Excerpts from a dataset

------------

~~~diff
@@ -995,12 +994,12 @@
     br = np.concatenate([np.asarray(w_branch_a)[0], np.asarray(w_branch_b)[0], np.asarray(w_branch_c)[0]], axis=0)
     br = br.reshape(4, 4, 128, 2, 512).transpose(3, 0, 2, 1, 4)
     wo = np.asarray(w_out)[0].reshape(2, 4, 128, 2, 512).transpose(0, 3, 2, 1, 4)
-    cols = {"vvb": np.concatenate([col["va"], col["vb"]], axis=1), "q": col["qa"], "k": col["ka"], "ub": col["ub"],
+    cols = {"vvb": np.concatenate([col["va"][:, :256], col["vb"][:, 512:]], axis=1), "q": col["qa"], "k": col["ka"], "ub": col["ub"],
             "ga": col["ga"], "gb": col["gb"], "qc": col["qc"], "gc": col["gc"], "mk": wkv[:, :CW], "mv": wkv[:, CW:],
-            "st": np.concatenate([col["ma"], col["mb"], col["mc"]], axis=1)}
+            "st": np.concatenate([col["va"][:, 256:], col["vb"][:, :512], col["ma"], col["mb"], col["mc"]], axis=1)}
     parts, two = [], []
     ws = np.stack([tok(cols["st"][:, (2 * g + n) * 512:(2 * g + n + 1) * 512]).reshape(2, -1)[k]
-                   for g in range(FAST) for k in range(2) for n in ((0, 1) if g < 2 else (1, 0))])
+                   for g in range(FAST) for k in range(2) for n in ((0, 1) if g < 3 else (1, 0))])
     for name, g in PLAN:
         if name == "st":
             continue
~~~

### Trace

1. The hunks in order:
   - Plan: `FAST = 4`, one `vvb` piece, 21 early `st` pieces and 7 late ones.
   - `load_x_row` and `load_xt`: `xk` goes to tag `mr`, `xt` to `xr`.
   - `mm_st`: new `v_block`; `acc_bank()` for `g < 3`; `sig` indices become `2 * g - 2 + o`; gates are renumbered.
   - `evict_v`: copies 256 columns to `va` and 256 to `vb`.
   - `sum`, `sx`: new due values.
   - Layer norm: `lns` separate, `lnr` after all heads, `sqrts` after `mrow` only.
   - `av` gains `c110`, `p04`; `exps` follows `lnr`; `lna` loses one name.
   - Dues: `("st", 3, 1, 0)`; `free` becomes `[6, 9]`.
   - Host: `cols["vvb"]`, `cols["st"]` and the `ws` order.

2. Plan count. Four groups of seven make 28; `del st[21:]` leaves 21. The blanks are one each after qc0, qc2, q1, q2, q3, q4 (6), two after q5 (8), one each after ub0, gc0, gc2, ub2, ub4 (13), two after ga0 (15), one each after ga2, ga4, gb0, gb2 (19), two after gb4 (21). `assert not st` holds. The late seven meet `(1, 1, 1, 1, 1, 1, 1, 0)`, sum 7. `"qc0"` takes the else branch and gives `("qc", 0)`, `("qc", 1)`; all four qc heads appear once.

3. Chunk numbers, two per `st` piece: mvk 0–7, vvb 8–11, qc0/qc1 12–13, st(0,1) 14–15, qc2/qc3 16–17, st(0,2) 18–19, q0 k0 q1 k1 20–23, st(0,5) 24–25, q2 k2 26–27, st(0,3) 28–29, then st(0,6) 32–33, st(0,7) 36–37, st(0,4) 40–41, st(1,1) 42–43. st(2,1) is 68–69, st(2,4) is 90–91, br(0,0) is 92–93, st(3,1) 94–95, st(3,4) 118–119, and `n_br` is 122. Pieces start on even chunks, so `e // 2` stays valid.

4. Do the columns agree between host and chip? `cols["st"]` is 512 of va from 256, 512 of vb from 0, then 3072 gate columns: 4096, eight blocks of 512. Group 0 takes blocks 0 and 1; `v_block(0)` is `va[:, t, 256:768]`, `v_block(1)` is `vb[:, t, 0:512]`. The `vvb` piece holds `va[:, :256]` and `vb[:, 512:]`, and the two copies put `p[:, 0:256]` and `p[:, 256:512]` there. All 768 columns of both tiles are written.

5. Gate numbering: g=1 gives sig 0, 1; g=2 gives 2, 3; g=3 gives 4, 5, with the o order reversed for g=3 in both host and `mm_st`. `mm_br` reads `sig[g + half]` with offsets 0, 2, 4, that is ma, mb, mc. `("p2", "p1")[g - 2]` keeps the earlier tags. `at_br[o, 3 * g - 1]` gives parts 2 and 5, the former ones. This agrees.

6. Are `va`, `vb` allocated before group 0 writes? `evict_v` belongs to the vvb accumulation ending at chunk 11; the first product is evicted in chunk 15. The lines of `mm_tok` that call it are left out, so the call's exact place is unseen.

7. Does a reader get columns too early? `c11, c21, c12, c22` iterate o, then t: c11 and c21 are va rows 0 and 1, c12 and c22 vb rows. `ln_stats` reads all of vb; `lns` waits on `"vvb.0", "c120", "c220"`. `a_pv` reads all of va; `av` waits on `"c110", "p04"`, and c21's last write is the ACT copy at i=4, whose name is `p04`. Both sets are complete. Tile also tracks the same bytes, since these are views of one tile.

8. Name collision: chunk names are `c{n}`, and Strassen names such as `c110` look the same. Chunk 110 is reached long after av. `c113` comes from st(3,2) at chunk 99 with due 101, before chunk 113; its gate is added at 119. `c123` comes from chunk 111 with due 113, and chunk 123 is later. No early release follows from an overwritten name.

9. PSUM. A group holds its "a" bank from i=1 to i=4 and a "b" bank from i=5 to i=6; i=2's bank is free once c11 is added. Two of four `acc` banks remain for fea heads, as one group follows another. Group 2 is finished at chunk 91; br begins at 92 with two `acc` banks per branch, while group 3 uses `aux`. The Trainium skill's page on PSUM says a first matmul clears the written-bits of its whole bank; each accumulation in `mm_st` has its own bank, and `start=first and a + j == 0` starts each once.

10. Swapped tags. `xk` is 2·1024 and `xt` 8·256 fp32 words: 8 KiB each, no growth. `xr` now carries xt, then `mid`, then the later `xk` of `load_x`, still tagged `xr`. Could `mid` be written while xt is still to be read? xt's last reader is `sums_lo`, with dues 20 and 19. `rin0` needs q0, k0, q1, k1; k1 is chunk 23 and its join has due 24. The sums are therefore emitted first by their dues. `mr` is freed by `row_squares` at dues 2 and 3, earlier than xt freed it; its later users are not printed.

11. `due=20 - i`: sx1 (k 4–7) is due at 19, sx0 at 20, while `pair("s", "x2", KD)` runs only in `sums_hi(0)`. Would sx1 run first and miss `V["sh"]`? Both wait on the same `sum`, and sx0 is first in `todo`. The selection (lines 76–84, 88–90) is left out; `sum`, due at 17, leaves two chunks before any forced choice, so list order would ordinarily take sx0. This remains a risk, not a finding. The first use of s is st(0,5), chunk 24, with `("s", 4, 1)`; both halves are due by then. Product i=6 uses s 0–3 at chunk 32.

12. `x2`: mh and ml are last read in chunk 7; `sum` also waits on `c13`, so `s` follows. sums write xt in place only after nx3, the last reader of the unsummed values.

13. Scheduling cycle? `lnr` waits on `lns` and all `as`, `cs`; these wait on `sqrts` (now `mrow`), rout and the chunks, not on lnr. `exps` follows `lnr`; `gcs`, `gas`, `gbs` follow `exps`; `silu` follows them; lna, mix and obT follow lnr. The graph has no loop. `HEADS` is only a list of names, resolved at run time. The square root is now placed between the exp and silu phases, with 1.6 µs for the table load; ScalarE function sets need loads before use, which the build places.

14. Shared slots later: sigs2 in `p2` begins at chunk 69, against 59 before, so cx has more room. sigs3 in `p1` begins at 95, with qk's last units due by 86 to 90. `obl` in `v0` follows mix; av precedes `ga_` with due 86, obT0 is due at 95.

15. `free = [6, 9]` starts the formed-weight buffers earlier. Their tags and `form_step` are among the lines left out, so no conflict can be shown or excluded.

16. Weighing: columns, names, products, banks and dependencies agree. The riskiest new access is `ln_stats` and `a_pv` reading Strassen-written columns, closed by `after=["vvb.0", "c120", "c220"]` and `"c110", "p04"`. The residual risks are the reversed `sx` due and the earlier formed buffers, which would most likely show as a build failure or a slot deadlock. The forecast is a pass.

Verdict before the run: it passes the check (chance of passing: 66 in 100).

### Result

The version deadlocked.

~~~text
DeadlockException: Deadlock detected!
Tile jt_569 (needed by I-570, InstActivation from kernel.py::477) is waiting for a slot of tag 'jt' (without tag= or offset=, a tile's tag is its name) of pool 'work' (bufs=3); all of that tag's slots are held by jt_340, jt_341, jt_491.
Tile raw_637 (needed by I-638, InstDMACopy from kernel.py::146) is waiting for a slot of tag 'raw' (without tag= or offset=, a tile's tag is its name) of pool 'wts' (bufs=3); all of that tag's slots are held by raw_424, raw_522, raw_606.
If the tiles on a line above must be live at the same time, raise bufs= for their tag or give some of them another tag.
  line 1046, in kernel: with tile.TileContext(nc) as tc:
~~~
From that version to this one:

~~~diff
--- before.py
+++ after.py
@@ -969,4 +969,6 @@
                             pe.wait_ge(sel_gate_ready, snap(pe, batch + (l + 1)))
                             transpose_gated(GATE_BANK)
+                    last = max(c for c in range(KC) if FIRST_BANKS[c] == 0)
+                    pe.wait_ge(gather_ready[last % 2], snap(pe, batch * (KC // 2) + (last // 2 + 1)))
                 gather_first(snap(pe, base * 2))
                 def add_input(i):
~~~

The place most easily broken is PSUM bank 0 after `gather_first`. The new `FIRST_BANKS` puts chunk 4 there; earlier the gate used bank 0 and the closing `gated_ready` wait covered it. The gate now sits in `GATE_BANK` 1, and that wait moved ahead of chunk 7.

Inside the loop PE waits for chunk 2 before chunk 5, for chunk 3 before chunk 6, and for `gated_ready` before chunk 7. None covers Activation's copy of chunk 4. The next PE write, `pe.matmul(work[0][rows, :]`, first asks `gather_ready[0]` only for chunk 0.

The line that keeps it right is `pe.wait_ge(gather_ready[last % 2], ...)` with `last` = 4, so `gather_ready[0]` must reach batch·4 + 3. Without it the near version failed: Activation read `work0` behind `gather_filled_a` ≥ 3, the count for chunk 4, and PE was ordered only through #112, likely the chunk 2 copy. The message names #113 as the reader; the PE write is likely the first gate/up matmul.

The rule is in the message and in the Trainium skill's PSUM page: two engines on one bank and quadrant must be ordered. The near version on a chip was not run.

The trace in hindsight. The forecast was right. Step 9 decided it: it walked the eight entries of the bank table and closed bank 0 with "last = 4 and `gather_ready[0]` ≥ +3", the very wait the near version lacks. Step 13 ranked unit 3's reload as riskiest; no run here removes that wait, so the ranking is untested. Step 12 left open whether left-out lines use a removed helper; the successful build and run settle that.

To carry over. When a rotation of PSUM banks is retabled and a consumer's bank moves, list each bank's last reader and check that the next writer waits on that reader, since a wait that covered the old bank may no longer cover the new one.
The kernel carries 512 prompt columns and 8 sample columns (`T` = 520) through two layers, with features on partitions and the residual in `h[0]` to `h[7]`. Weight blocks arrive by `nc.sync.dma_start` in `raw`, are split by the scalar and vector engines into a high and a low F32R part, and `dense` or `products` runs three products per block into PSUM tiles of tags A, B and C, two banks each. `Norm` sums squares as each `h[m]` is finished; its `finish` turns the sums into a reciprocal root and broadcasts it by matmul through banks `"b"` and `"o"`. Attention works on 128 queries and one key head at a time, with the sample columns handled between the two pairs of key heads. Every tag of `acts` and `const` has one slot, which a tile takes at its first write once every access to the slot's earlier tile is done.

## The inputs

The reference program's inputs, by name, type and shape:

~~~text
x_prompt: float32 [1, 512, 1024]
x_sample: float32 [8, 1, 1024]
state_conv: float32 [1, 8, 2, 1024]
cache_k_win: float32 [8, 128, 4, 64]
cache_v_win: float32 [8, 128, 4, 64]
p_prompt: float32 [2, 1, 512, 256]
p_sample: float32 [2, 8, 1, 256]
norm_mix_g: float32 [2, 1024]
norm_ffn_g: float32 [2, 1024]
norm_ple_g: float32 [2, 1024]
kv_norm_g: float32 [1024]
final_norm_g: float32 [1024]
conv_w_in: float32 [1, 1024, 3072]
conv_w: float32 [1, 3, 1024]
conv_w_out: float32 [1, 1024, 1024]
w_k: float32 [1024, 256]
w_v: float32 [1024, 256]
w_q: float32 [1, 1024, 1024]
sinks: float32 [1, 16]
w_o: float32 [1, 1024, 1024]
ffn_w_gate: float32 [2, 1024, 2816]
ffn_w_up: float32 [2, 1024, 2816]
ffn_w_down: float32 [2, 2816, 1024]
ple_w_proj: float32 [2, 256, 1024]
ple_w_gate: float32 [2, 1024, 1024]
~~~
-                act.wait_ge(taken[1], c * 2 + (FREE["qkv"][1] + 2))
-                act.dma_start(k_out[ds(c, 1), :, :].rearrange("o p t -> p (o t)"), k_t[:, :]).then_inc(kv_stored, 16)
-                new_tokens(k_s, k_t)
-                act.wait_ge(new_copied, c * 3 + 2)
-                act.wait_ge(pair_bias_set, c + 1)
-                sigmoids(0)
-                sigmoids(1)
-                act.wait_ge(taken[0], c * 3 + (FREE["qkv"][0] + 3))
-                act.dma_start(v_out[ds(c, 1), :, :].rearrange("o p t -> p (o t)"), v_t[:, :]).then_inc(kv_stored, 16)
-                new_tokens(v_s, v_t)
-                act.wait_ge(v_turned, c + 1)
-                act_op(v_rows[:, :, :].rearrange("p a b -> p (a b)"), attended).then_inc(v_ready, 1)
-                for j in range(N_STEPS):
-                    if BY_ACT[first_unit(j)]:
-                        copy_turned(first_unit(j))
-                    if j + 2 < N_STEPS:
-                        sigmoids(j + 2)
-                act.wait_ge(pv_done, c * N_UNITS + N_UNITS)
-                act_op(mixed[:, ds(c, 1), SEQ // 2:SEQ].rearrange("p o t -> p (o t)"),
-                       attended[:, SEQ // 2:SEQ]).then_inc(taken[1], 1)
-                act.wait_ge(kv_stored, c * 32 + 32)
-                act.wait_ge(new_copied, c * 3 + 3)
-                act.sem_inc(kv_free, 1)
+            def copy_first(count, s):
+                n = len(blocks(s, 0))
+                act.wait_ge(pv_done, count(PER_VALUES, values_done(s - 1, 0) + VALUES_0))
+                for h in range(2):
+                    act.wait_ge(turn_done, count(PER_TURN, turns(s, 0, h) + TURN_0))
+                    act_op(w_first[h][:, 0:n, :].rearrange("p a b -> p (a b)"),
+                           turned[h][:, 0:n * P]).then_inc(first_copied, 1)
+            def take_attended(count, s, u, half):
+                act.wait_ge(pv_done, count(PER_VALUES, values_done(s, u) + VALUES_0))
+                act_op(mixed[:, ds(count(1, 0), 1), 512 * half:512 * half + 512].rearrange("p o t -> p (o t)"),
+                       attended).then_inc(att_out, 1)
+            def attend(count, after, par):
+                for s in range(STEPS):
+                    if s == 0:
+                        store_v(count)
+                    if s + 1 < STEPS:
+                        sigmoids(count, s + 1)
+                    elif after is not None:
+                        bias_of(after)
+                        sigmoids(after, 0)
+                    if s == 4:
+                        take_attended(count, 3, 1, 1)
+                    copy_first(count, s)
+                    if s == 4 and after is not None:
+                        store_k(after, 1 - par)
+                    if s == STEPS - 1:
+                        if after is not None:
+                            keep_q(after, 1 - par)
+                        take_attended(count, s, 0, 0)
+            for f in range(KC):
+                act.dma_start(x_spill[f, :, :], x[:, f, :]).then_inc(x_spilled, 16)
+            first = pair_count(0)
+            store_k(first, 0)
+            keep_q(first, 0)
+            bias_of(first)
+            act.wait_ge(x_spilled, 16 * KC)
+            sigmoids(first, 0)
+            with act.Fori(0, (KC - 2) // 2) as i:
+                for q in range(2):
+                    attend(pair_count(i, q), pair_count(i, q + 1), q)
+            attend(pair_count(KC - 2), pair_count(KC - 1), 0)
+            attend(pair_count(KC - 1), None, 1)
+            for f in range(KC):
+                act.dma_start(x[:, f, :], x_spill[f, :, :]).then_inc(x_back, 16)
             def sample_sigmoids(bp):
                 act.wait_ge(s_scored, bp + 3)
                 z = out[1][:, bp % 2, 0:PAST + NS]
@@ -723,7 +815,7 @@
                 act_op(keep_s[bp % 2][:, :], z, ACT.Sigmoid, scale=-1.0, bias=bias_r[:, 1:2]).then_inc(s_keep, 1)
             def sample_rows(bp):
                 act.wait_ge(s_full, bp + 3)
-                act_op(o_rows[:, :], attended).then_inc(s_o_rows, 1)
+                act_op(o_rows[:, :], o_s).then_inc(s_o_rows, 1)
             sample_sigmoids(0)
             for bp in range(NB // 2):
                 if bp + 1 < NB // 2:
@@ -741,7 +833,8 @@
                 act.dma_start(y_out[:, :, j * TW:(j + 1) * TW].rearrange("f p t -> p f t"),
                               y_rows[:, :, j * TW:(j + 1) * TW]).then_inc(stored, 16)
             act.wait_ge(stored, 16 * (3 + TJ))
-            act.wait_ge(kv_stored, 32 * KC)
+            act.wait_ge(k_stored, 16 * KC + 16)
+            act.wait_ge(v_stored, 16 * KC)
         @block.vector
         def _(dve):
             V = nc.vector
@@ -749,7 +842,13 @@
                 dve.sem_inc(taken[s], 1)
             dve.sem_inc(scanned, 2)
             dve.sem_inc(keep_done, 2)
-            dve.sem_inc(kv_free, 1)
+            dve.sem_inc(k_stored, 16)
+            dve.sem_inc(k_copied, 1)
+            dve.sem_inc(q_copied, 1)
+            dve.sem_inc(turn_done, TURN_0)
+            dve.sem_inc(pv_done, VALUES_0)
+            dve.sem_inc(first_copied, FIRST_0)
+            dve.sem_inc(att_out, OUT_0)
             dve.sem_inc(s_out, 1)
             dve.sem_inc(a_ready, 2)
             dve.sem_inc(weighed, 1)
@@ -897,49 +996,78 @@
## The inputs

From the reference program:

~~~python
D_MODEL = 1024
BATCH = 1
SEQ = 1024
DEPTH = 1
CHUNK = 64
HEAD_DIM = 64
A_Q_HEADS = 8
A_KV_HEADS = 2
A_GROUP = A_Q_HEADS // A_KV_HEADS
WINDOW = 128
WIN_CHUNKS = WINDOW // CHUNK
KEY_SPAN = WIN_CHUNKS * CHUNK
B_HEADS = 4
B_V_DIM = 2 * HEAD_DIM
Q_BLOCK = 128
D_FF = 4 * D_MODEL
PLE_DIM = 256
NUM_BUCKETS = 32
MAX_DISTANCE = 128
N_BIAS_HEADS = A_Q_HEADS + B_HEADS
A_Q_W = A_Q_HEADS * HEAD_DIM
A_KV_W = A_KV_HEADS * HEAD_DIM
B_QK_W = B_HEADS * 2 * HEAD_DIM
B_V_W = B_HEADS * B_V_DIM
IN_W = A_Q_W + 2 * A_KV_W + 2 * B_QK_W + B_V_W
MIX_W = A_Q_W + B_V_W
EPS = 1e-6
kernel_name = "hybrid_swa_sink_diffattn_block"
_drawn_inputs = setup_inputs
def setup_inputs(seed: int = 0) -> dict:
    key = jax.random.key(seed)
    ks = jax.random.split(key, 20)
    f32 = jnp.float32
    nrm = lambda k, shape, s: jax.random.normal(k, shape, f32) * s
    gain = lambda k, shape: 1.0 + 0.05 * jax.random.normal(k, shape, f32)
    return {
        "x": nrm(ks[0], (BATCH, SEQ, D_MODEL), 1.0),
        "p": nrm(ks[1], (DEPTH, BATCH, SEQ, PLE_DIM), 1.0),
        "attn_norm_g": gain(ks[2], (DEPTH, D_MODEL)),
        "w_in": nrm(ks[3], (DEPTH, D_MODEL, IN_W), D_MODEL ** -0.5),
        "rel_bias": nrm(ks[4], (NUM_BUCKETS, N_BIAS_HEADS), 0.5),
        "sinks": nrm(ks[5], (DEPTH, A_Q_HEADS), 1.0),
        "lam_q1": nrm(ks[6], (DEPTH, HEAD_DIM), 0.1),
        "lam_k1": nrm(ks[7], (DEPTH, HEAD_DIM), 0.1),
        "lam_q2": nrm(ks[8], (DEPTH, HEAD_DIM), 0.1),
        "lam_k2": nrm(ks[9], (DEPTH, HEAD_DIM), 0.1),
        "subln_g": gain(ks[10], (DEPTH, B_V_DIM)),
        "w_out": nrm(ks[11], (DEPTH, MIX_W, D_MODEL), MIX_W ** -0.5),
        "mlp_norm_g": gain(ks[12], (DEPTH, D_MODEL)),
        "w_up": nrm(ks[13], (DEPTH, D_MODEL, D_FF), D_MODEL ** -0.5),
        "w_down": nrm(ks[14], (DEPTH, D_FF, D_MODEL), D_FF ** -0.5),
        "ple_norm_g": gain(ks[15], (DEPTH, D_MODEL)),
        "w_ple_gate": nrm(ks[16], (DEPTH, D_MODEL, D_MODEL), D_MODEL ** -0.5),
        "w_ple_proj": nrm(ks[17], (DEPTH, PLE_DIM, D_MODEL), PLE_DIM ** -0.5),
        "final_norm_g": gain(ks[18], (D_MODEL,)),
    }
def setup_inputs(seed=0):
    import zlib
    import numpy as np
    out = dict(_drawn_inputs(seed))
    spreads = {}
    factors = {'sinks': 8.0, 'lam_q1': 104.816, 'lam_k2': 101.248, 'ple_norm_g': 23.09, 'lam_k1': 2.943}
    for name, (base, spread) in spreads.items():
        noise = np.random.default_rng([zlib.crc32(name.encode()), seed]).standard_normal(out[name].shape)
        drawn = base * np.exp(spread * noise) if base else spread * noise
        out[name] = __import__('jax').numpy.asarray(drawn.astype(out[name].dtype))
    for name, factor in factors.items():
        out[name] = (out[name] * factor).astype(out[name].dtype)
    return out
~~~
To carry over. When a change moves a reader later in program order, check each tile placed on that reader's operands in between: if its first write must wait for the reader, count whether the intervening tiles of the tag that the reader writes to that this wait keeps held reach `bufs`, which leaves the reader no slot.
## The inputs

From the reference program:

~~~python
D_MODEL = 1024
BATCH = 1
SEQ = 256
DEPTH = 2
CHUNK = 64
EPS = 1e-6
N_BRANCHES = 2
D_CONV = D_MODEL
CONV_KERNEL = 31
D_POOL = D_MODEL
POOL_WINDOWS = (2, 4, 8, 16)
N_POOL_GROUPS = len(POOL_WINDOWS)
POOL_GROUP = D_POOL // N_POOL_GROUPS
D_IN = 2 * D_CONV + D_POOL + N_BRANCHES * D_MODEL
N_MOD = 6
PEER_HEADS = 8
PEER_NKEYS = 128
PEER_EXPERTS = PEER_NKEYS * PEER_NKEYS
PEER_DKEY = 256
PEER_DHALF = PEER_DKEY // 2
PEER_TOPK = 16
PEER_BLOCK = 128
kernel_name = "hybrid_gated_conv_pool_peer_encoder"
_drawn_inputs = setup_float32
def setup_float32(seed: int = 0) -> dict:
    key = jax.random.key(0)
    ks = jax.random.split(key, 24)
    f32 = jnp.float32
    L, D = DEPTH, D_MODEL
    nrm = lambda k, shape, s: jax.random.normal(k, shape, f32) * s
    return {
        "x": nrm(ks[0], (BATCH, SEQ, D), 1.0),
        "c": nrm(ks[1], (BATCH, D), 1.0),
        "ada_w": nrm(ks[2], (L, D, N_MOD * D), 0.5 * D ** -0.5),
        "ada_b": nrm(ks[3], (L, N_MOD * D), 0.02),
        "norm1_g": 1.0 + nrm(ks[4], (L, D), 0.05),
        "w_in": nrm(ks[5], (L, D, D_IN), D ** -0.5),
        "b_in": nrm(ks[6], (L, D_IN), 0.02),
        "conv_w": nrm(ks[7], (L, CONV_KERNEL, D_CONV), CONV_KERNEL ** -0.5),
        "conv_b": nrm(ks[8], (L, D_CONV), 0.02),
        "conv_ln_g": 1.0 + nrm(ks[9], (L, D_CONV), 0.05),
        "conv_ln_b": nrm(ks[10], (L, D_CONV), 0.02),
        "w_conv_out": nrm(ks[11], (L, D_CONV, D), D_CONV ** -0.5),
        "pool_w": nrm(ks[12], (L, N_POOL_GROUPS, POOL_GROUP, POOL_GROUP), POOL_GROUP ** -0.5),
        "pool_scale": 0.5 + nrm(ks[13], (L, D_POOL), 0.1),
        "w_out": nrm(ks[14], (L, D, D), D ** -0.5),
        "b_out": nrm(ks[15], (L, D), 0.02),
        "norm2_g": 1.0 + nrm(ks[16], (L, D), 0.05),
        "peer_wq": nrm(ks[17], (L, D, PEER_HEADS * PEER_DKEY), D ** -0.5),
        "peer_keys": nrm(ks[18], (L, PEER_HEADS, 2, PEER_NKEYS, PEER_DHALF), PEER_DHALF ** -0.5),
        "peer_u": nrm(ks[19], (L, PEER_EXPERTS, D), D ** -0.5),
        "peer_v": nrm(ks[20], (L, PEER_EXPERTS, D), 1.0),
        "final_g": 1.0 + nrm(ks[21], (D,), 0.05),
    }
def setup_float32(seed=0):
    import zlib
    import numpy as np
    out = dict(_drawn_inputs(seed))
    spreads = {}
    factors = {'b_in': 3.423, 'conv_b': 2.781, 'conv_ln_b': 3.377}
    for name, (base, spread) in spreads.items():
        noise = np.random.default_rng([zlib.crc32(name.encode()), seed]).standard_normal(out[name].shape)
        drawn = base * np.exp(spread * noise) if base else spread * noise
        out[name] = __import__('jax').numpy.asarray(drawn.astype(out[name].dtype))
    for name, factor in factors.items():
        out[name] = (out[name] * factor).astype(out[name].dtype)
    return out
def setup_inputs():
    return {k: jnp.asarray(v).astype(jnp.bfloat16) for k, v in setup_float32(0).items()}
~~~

------------

Of all the entries above, retype exactly the lines from the line with "2. Plan count." to the line with "3. Chunk numbers, two", both included, and no others.

2. Plan count. Four groups of seven make 28; `del st[21:]` leaves 21. The blanks are one each after qc0, qc2, q1, q2, q3, q4 (6), two after q5 (8), one each after ub0, gc0, gc2, ub2, ub4 (13), two after ga0 (15), one each after ga2, ga4, gb0, gb2 (19), two after gb4 (21). `assert not st` holds. The late seven meet `(1, 1, 1, 1, 1, 1, 1, 0)`, sum 7. `"qc0"` takes the else branch and gives `("qc", 0)`, `("qc", 1)`; all four qc heads appear once.

3. Chunk numbers, two per `st` piece: mvk 0–7, vvb 8–11, qc0/qc1 12–13, st(0,1) 14–15, qc2/qc3 16–17, st(0,2) 18–19, q0 k0 q1 k1 20–23, st(0,5) 24–25, q2 k2 26–27, st(0,3) 28–29, then st(0,6) 32–33, st(0,7) 36–37, st(0,4) 40–41, st(1,1) 42–43. st(2,1) is 68–69, st(2,4) is 90–91, br(0,0) is 92–93, st(3,1) 94–95, st(3,4) 118–119, and `n_br` is 122. Pieces start on even chunks, so `e // 2` stays valid.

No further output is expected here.